When you find the line with "v_new = u_n" among the records below, reproduce it and each line after it exactly, ending with the line with "a = proj[..., GDN_CONV_DIM".

#####

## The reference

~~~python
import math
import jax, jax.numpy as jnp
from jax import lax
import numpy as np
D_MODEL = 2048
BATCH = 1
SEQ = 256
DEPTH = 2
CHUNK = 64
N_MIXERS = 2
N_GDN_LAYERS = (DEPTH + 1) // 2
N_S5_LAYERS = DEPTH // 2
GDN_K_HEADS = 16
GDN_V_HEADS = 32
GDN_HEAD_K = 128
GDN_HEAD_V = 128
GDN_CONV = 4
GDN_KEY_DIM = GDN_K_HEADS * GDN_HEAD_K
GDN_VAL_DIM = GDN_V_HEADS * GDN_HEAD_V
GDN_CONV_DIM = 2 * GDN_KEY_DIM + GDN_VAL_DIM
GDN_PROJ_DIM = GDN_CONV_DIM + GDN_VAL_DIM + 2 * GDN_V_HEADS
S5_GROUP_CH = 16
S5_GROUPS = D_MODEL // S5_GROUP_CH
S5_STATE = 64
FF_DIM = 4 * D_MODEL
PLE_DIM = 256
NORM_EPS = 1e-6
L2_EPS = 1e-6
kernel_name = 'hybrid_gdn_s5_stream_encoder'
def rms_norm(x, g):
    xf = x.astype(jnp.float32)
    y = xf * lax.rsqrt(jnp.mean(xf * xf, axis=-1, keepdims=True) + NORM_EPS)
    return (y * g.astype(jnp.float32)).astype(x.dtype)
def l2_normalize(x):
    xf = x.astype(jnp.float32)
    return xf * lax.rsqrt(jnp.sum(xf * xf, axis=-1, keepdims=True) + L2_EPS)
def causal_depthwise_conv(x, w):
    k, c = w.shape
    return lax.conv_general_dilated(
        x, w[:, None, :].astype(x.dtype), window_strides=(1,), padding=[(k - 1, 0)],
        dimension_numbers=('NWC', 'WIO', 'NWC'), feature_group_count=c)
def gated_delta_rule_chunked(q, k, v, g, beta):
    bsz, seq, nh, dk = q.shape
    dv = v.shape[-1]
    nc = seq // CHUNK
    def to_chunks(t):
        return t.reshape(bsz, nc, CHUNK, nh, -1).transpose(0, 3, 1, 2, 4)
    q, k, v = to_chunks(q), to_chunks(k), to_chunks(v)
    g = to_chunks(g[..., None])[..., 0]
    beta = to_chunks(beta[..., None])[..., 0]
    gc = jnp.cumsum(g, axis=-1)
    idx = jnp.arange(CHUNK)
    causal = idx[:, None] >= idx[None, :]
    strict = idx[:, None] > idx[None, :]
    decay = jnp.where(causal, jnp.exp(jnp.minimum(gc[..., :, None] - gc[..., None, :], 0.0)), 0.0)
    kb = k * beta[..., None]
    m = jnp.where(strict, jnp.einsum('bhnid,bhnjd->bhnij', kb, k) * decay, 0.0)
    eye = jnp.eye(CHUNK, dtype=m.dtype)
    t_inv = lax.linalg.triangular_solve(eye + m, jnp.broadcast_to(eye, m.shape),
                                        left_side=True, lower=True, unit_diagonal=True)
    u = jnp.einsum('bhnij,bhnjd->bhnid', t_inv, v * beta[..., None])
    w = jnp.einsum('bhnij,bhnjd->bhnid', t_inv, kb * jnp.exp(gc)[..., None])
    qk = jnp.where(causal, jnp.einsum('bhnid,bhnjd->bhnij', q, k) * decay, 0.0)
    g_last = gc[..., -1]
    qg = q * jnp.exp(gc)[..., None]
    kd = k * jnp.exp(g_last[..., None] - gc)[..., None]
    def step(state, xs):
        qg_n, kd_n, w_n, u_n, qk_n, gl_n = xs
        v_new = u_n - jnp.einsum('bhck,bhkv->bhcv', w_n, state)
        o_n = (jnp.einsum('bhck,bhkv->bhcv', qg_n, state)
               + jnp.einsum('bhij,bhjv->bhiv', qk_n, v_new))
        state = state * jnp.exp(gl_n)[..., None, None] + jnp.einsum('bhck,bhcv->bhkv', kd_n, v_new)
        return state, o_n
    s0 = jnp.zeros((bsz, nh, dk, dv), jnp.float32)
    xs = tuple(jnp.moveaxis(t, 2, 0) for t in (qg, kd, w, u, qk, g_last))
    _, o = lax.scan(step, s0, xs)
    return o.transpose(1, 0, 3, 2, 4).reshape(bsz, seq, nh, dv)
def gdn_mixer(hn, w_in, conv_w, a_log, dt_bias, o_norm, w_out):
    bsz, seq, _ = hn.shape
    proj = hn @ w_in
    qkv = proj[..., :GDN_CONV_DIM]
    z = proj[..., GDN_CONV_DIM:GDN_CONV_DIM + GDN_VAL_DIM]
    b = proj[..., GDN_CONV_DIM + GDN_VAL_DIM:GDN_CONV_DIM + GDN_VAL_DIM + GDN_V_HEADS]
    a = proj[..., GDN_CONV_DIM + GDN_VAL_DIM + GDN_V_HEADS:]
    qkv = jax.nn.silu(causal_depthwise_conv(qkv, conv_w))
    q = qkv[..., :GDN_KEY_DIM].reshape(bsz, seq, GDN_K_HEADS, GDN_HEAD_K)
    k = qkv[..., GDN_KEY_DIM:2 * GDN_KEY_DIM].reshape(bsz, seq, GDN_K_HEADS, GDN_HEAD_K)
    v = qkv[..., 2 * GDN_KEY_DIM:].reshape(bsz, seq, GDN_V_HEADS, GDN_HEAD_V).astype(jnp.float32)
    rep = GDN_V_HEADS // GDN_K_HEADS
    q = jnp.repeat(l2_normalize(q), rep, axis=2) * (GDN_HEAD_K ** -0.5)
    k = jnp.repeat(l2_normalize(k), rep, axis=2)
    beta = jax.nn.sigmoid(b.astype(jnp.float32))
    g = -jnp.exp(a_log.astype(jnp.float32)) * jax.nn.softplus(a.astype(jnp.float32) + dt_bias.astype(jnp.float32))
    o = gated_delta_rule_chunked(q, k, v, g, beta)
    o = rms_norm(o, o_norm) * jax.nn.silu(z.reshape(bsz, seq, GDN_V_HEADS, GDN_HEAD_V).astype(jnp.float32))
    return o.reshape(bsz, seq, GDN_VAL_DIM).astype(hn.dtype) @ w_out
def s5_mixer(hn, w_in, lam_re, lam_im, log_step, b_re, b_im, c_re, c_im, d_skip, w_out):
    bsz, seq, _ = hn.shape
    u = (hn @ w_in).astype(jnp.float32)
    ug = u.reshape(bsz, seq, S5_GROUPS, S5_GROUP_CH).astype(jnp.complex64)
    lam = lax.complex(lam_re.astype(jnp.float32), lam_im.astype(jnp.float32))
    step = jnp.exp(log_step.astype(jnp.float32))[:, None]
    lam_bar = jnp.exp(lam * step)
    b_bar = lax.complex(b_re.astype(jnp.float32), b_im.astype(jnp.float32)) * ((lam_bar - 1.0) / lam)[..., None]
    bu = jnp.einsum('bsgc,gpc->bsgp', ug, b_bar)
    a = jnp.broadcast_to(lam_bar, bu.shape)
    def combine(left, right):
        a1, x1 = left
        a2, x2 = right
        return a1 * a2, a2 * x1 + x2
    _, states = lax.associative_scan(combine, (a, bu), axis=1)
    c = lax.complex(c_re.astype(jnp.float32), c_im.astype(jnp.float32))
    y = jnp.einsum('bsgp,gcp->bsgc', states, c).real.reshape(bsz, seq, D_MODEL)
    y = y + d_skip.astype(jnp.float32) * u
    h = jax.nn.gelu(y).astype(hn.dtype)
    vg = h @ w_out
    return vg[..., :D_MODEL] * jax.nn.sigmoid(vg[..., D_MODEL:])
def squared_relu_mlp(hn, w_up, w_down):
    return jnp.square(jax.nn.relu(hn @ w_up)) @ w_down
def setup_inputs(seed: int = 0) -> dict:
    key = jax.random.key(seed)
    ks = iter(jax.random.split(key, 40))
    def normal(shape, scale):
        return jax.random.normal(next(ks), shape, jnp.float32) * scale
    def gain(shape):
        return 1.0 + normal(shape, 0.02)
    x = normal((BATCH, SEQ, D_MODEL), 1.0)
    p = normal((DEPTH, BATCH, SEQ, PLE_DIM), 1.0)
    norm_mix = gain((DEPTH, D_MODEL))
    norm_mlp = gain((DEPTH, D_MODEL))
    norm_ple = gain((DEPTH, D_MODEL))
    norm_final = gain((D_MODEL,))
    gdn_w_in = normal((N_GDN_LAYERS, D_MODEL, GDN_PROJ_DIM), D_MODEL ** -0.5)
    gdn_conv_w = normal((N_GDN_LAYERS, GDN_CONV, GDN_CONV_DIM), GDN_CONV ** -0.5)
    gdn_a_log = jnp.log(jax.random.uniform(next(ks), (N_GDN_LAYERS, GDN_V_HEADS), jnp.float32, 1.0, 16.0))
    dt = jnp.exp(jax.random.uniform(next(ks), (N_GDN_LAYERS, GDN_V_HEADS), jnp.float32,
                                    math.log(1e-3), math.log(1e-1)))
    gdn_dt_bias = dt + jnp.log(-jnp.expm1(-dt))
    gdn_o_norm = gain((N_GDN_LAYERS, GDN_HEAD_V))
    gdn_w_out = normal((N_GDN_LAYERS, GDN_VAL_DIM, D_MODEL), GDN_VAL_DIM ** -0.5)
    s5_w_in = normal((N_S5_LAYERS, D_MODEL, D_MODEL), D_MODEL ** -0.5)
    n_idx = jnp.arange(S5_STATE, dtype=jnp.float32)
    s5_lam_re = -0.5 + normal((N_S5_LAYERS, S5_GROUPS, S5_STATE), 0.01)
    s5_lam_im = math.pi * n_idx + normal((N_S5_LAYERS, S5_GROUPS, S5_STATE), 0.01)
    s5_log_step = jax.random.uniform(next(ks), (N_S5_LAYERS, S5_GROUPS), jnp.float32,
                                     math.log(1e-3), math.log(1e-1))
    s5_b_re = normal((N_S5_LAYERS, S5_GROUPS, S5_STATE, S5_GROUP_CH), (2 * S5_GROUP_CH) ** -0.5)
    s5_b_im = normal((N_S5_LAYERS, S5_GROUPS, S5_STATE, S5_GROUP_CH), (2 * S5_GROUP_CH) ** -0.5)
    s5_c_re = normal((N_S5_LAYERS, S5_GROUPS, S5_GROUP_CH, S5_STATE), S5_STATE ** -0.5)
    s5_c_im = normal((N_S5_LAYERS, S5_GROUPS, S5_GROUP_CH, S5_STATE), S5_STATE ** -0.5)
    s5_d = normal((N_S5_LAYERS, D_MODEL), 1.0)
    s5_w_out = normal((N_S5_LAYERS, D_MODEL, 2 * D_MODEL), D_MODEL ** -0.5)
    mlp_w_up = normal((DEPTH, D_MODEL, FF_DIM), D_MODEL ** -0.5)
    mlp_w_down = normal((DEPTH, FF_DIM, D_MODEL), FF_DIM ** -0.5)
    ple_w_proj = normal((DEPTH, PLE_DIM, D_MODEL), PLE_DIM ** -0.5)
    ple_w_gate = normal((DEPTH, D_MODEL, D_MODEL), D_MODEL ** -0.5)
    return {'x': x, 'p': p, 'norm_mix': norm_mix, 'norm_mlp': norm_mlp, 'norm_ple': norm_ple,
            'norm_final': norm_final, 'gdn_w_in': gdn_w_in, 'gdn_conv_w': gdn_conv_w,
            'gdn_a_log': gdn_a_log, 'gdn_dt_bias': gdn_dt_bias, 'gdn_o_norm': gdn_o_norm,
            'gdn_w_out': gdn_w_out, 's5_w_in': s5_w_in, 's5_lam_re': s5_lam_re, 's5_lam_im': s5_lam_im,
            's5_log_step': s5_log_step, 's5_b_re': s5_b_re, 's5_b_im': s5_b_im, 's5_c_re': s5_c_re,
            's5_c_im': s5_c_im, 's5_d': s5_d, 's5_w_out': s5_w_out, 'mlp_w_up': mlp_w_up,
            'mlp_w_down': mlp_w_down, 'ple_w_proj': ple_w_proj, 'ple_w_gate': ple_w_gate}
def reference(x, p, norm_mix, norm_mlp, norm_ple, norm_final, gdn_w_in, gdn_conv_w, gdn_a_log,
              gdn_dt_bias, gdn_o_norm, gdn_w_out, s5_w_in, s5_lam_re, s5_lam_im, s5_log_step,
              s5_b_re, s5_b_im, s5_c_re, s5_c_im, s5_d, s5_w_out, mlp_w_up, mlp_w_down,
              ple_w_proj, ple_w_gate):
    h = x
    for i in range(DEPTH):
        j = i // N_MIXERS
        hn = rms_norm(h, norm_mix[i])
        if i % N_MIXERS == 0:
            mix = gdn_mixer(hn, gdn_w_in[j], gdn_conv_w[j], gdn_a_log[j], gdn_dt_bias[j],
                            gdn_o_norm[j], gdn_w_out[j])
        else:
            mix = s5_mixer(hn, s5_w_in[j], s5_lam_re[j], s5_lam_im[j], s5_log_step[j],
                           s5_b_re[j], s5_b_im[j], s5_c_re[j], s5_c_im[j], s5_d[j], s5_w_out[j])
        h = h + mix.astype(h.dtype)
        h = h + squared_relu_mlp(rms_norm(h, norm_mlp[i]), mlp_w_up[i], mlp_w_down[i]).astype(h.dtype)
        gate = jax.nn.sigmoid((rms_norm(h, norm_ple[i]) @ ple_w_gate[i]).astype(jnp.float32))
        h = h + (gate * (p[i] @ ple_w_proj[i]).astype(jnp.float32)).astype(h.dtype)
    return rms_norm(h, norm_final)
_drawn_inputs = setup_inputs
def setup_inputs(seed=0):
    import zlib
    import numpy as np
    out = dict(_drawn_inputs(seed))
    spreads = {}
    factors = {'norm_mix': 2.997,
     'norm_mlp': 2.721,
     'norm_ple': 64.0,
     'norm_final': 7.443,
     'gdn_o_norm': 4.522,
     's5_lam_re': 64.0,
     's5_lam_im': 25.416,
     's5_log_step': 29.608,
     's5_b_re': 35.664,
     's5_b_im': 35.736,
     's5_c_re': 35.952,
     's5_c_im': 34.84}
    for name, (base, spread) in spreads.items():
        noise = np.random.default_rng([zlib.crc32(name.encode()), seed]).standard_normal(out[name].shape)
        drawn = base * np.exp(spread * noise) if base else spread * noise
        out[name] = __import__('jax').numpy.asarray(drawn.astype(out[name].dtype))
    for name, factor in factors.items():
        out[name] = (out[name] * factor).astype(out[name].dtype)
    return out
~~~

#####

* **YOUR SOLUTION**
        v_new = u_n - jnp.einsum('bhck,bhkv->bhcv', w_n, state)
        o_n = (jnp.einsum('bhck,bhkv->bhcv', qg_n, state)
               + jnp.einsum('bhij,bhjv->bhiv', qk_n, v_new))
        state = state * jnp.exp(gl_n)[..., None, None] + jnp.einsum('bhck,bhcv->bhkv', kd_n, v_new)
        return state, o_n
    s0 = jnp.zeros((bsz, nh, dk, dv), jnp.float32)
    xs = tuple(jnp.moveaxis(t, 2, 0) for t in (qg, kd, w, u, qk, g_last))
    _, o = lax.scan(step, s0, xs)
    return o.transpose(1, 0, 3, 2, 4).reshape(bsz, seq, nh, dv)
def gdn_mixer(hn, w_in, conv_w, a_log, dt_bias, o_norm, w_out):
    bsz, seq, _ = hn.shape
    proj = hn @ w_in
    qkv = proj[..., :GDN_CONV_DIM]
    z = proj[..., GDN_CONV_DIM:GDN_CONV_DIM + GDN_VAL_DIM]
    b = proj[..., GDN_CONV_DIM + GDN_VAL_DIM:GDN_CONV_DIM + GDN_VAL_DIM + GDN_V_HEADS]
    a = proj[..., GDN_CONV_DIM + GDN_VAL_DIM + GDN_V_HEADS:]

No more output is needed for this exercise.